# [ABOUT THIS EXERCISE]
Each line below needs to be restated word for word.

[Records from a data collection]
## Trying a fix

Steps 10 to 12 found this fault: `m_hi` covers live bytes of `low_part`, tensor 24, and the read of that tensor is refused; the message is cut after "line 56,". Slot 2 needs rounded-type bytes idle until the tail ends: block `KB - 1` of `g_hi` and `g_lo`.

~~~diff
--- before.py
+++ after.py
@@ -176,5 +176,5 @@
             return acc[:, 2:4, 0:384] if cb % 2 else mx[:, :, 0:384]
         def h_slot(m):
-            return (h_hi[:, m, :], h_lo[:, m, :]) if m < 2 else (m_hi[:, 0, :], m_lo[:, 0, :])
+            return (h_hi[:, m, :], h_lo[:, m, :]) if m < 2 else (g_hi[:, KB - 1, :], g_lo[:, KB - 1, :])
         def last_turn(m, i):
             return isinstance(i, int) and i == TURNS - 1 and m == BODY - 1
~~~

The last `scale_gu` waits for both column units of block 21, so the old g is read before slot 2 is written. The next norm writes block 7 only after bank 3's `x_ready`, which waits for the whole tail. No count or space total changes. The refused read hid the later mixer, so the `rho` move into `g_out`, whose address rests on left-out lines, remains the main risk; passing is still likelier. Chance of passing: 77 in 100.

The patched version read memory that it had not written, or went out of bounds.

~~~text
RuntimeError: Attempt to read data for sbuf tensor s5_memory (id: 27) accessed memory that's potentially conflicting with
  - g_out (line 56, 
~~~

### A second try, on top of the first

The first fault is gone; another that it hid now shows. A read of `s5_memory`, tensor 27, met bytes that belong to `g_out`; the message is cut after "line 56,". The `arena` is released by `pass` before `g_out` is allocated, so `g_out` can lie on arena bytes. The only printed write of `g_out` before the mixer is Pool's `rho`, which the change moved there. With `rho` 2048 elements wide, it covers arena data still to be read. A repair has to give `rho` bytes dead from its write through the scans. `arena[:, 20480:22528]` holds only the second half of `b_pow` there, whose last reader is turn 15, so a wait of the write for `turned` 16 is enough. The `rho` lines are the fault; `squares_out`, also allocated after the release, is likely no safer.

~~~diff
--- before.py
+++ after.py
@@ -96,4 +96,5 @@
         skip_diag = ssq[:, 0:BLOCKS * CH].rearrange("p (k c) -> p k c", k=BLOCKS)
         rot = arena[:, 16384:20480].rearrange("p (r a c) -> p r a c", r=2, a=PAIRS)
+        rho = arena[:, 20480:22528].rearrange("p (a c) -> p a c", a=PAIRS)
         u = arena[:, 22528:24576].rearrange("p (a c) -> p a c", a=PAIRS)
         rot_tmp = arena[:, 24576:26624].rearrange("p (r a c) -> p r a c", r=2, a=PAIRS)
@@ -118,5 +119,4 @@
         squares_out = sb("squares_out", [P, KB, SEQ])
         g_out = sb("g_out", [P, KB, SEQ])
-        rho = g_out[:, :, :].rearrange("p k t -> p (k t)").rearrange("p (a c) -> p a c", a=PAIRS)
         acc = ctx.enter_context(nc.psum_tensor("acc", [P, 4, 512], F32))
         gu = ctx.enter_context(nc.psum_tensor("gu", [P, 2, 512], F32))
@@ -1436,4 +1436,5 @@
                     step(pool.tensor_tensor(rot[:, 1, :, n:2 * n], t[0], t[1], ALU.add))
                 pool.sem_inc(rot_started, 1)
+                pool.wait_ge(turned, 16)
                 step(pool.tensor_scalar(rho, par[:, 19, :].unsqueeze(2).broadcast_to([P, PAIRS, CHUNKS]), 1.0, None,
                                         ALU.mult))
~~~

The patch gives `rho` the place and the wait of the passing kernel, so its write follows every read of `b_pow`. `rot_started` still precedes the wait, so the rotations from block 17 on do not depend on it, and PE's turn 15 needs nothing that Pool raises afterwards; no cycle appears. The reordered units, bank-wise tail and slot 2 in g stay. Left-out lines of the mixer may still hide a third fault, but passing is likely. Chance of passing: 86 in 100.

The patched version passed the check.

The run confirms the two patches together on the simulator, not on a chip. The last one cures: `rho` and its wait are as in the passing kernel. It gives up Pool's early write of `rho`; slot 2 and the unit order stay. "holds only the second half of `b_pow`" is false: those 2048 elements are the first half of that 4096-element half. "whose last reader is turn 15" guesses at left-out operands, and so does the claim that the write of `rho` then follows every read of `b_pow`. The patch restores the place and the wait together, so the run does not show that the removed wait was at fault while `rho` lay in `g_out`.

# [ANSWER BOX]
## Trying a fix

Steps 10 to 12 found this fault: `m_hi` covers live bytes of `low_part`, tensor 24, and the read of that tensor is refused; the message is cut after "line 56,". Slot 2 needs rounded-type bytes idle until the tail ends: block `KB - 1` of `g_hi` and `g_lo`.

~~~diff
--- before.py
+++ after.py
@@ -176,5 +176,5 @@
             return acc[:, 2:4, 0:384] if cb % 2 else mx[:, :, 0:384]
         def h_slot(m):
-            return (h_hi[:, m, :], h_lo[:, m, :]) if m < 2 else (m_hi[:, 0, :], m_lo[:, 0, :])
+            return (h_hi[:, m, :], h_lo[:, m, :]) if m < 2 else (g_hi[:, KB - 1, :], g_lo[:, KB - 1, :])
         def last_turn(m, i):
             return isinstance(i, int) and i == TURNS - 1 and m == BODY - 1
~~~

The last `scale_gu` waits for both column units of block 21, so the old g is read before slot 2 is written. The next norm writes block 7 only after bank 3's `x_ready`, which waits for the whole tail. No count or space total changes. The refused read hid the later mixer, so the `rho` move into `g_out`, whose address rests on left-out lines, remains the main risk; passing is still likelier. Chance of passing: 77 in 100.

The patched version read memory that it had not written, or went out of bounds.

~~~text
RuntimeError: Attempt to read data for sbuf tensor s5_memory (id: 27) accessed memory that's potentially conflicting with
  - g_out (line 56, 
~~~

### A second try, on top of the first

The first fault is gone; another that it hid now shows. A read of `s5_memory`, tensor 27, met bytes that belong to `g_out`; the message is cut after "line 56,". The `arena` is released by `pass` before `g_out` is allocated, so `g_out` can lie on arena bytes. The only printed write of `g_out` before the mixer is Pool's `rho`, which the change moved there. With `rho` 2048 elements wide, it covers arena data still to be read. A repair has to give `rho` bytes dead from its write through the scans. `arena[:, 20480:22528]` holds only the second half of `b_pow` there, whose last reader is turn 15, so a wait of the write for `turned` 16 is enough. The `rho` lines are the fault; `squares_out`, also allocated after the release, is likely no safer.

~~~diff
--- before.py
+++ after.py
@@ -96,4 +96,5 @@
         skip_diag = ssq[:, 0:BLOCKS * CH].rearrange("p (k c) -> p k c", k=BLOCKS)
         rot = arena[:, 16384:20480].rearrange("p (r a c) -> p r a c", r=2, a=PAIRS)
+        rho = arena[:, 20480:22528].rearrange("p (a c) -> p a c", a=PAIRS)
         u = arena[:, 22528:24576].rearrange("p (a c) -> p a c", a=PAIRS)
         rot_tmp = arena[:, 24576:26624].rearrange("p (r a c) -> p r a c", r=2, a=PAIRS)
@@ -118,5 +119,4 @@
         squares_out = sb("squares_out", [P, KB, SEQ])
         g_out = sb("g_out", [P, KB, SEQ])
-        rho = g_out[:, :, :].rearrange("p k t -> p (k t)").rearrange("p (a c) -> p a c", a=PAIRS)
         acc = ctx.enter_context(nc.psum_tensor("acc", [P, 4, 512], F32))
         gu = ctx.enter_context(nc.psum_tensor("gu", [P, 2, 512], F32))
@@ -1436,4 +1436,5 @@
                     step(pool.tensor_tensor(rot[:, 1, :, n:2 * n], t[0], t[1], ALU.add))
                 pool.sem_inc(rot_started, 1)
+                pool.wait_ge(turned, 16)
                 step(pool.tensor_scalar(rho, par[:, 19, :].unsqueeze(2).broadcast_to([P, PAIRS, CHUNKS]), 1.0, None,
                                         ALU.mult))
~~~

The patch gives `rho` the place and the wait of the passing kernel, so its write follows every read of `b_pow`. `rot_started` still precedes the wait, so the rotations from block 17 on do not depend on it, and PE's turn 15 needs nothing that Pool raises afterwards; no cycle appears. The reordered units, bank-wise tail and slot 2 in g stay. Left-out lines of the mixer may still hide a third fault, but passing is likely. Chance of passing: 86 in 100.

The patched version passed the check.

The run confirms the two patches together on the simulator, not on a chip. The last one cures: `rho` and its wait are as in the passing kernel. It gives up Pool's early write of `rho`; slot 2 and the unit order stay. "holds only the second half of `b_pow`" is false: those 2048 elements are the first half of that 4096-element half. "whose last reader is turn 15" guesses at left-out operands, and so does the claim that the write of `rho` then follows every read of `b_pow`. The patch restores the place and the wait together, so the run does not show that the removed wait was at fault while `rho` lay in `g_out`.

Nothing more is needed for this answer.